> **What you are asked to do**: Check each line of the data, and copy those where "bitcast" appears.

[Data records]
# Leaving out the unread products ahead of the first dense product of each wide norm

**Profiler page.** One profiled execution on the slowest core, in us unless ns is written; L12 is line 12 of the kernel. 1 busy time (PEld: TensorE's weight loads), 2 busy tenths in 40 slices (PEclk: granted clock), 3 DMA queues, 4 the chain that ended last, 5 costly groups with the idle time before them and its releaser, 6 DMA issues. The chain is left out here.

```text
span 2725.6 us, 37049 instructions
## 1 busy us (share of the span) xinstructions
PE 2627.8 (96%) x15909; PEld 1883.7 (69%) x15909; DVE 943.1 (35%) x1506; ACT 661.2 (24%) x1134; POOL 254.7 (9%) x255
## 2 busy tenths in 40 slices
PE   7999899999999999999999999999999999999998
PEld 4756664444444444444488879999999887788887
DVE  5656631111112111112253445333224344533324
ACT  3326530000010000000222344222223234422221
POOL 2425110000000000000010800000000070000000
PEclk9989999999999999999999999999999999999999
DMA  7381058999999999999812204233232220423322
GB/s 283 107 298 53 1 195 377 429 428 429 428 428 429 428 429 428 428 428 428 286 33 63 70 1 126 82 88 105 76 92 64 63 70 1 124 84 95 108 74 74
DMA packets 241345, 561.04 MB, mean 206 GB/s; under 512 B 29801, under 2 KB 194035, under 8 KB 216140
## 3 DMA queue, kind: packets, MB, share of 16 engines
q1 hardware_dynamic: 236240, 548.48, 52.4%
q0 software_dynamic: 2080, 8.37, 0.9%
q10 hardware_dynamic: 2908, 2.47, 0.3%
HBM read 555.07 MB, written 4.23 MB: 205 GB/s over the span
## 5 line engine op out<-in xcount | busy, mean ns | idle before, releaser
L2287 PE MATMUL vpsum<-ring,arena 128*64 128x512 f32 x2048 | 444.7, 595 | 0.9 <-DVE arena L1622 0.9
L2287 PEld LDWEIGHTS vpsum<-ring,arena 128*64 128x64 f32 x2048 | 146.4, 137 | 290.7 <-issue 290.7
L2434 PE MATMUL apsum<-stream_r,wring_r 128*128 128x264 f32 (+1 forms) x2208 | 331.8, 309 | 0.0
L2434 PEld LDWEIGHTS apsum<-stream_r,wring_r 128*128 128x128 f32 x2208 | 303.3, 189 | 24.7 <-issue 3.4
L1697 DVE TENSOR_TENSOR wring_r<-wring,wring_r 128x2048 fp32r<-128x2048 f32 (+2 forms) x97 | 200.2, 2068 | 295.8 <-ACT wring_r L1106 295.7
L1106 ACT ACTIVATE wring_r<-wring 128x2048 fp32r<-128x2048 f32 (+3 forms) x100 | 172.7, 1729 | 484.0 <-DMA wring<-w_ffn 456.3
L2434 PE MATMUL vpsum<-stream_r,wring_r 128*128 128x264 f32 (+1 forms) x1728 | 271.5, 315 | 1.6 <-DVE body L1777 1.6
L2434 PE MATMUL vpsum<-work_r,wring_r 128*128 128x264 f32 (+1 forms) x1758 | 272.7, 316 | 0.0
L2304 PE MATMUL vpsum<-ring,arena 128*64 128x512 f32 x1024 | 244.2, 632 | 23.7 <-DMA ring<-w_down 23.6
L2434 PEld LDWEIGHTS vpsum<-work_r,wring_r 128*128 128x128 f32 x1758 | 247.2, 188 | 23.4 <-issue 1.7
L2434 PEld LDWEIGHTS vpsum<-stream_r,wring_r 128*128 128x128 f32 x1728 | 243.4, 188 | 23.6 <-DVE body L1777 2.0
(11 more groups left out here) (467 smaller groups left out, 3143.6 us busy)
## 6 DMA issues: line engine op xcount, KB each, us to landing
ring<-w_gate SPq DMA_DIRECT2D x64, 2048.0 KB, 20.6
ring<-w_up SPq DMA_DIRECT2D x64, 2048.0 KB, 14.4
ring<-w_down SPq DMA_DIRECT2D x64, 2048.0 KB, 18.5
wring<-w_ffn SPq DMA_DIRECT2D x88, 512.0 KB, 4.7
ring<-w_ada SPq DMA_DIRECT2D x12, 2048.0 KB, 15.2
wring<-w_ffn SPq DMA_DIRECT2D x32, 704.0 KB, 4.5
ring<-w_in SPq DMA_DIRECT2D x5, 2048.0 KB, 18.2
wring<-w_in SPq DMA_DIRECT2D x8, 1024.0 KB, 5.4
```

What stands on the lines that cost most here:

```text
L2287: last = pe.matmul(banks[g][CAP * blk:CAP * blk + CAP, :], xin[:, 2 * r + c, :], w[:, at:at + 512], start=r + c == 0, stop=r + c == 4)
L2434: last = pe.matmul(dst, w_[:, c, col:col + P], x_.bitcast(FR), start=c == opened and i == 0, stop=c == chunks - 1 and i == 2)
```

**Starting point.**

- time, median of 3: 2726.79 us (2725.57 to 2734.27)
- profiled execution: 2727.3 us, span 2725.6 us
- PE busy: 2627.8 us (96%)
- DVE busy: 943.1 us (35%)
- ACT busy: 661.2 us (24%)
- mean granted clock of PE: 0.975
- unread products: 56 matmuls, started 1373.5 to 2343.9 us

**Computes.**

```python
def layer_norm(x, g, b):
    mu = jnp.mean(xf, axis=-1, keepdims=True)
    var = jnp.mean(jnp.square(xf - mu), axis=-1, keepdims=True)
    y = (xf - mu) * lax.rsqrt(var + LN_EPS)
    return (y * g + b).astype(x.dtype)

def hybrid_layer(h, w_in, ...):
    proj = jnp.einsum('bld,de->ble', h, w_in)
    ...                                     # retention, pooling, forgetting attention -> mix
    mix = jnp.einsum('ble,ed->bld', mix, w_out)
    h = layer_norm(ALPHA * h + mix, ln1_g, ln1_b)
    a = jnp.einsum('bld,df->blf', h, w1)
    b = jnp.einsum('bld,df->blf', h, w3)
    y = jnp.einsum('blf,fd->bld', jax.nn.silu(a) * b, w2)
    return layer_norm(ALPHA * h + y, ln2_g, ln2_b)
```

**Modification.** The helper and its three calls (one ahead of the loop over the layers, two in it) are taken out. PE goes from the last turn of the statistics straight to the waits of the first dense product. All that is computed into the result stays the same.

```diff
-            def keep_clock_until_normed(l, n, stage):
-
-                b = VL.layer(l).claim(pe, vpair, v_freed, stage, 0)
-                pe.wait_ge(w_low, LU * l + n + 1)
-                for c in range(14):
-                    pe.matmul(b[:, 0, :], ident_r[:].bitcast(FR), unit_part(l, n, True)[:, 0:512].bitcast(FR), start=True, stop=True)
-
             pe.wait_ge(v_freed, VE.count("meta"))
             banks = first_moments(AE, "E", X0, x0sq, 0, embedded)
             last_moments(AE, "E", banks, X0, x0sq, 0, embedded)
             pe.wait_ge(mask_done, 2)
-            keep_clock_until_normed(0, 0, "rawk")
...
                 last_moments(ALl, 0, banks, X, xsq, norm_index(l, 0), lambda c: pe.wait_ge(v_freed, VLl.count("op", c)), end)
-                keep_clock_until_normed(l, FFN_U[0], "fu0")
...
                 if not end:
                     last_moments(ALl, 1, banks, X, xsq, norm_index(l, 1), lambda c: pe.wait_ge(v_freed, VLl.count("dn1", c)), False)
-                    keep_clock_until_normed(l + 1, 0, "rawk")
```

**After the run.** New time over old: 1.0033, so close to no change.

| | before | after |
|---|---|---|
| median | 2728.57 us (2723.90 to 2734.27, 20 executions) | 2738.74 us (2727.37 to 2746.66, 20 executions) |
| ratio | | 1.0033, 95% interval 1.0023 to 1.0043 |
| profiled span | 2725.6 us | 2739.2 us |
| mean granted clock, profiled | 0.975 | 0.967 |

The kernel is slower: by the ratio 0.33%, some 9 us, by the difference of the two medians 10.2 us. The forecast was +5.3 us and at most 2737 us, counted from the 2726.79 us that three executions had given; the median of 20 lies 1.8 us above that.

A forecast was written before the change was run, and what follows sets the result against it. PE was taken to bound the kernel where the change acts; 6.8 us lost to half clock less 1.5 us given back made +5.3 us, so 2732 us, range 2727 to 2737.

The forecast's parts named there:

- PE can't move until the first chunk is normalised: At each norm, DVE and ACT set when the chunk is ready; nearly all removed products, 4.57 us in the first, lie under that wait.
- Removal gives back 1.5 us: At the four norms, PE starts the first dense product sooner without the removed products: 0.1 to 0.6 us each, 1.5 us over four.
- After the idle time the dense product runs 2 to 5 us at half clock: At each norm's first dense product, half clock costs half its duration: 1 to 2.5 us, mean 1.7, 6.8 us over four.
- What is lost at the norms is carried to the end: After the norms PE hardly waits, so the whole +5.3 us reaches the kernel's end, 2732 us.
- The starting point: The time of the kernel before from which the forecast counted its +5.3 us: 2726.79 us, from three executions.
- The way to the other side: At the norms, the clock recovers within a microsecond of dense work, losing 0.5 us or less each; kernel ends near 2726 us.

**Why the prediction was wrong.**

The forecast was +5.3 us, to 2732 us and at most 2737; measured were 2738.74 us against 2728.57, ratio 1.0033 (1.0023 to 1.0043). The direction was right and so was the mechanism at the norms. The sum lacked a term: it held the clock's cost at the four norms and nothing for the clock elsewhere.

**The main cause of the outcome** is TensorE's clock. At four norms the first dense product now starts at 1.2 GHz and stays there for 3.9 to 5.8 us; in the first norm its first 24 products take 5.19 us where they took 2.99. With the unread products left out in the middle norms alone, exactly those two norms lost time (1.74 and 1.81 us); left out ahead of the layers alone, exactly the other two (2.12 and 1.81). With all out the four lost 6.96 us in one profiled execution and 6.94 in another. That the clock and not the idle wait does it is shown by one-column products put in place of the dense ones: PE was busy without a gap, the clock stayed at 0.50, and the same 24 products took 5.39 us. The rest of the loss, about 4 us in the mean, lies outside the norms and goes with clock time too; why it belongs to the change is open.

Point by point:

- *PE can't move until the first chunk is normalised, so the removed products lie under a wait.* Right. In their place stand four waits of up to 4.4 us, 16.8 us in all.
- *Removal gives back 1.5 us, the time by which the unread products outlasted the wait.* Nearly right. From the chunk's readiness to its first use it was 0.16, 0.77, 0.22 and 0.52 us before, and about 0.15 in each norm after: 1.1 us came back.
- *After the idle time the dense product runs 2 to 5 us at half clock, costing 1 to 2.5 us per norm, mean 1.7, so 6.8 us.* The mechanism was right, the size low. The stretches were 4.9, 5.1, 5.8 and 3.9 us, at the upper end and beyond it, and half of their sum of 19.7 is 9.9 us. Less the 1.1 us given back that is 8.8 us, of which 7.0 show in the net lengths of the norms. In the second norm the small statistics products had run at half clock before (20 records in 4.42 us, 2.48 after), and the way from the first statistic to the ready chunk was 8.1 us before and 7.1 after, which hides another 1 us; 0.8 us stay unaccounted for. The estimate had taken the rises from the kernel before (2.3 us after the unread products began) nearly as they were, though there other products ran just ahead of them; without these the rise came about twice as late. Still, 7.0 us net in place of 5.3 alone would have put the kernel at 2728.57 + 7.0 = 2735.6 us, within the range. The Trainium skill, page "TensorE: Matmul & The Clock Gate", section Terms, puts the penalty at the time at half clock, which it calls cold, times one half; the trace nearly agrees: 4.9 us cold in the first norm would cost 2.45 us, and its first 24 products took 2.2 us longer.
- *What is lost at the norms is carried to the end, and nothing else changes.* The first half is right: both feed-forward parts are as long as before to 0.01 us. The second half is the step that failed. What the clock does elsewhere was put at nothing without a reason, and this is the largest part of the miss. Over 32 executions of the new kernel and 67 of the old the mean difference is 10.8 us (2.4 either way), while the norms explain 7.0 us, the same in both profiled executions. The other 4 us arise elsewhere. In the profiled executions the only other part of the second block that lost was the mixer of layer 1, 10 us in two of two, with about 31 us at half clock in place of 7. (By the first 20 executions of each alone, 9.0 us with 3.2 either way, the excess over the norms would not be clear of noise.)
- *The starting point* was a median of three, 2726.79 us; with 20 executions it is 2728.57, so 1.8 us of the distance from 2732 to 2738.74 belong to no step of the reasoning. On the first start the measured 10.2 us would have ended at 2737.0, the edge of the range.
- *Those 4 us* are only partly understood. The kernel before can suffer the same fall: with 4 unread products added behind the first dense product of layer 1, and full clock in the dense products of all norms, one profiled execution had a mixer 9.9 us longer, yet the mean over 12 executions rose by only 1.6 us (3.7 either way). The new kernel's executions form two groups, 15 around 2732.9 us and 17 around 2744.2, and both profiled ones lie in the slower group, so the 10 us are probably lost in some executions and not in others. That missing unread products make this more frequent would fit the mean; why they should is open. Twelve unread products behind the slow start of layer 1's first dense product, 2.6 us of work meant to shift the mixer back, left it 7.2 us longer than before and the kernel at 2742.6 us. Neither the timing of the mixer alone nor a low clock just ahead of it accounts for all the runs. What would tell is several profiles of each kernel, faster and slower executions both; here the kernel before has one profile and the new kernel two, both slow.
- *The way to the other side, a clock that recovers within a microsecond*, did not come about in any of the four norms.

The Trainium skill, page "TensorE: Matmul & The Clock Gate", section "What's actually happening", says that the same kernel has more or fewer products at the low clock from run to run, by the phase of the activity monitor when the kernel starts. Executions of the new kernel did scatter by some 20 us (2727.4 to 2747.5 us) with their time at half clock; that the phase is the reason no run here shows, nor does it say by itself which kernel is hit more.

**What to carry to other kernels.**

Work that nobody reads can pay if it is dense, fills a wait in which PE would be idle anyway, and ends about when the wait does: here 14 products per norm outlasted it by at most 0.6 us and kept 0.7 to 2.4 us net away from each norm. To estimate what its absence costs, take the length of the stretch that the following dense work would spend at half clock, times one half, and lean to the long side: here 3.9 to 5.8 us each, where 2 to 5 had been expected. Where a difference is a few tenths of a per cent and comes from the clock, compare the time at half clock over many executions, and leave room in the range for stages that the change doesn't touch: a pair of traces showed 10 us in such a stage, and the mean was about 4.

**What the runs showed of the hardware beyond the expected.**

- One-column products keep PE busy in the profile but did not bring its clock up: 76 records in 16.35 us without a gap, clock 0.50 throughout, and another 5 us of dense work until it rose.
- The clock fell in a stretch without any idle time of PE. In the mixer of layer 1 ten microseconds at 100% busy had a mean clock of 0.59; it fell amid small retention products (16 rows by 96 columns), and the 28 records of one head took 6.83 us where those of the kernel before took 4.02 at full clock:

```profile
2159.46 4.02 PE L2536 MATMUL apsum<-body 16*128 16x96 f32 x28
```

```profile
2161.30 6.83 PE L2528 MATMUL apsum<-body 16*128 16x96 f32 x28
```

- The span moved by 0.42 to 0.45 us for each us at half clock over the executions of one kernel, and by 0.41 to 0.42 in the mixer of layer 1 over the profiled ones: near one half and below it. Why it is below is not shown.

> **Task result**:
L2434: last = pe.matmul(dst, w_[:, c, col:col + P], x_.bitcast(FR), start=c == opened and i == 0, stop=c == chunks - 1 and i == 2)
-                    pe.matmul(b[:, 0, :], ident_r[:].bitcast(FR), unit_part(l, n, True)[:, 0:512].bitcast(FR), start=True, stop=True)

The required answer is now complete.